- Opening Delimiter -

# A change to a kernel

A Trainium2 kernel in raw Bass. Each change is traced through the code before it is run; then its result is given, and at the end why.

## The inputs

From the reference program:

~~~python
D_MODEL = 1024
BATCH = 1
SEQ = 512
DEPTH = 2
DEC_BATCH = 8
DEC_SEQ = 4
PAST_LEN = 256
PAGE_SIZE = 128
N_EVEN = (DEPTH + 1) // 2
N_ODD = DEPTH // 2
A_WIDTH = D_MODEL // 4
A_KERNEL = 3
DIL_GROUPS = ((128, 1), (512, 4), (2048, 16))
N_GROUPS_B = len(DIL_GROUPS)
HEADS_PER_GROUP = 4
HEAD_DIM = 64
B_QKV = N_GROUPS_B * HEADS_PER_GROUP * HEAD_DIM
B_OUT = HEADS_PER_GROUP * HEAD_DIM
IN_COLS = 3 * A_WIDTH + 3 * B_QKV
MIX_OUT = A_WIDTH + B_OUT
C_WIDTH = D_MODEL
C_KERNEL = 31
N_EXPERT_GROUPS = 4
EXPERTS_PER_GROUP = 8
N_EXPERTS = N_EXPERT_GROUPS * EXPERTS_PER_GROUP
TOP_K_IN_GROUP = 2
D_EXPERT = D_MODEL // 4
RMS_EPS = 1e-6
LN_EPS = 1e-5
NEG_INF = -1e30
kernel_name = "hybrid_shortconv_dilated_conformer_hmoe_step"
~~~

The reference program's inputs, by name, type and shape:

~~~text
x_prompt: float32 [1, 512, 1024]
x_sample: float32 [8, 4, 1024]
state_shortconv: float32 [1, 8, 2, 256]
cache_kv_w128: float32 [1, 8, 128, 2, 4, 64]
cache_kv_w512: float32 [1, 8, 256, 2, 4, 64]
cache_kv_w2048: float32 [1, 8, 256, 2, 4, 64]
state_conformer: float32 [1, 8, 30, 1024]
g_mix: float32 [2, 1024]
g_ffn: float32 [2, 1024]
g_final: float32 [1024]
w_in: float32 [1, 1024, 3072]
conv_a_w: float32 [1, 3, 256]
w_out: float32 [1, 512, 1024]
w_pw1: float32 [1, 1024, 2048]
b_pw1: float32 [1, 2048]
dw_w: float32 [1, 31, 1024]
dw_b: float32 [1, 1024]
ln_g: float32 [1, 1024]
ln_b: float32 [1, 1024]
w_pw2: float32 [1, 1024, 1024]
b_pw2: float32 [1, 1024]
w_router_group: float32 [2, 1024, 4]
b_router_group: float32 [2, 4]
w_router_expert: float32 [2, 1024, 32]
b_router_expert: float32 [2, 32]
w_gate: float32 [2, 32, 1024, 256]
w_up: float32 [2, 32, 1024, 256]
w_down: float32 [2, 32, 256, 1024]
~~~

- Closing Delimiter -

## What you will do:
Give exactly the lines from the one with "b_pw2: float32 [1, 1024]" to the end of the entries, nothing before them.

## Solved exercise:
b_pw2: float32 [1, 1024]
w_router_group: float32 [2, 1024, 4]
b_router_group: float32 [2, 4]
w_router_expert: float32 [2, 1024, 32]
b_router_expert: float32 [2, 32]
w_gate: float32 [2, 32, 1024, 256]
w_up: float32 [2, 32, 1024, 256]
w_down: float32 [2, 32, 256, 1024]
~~~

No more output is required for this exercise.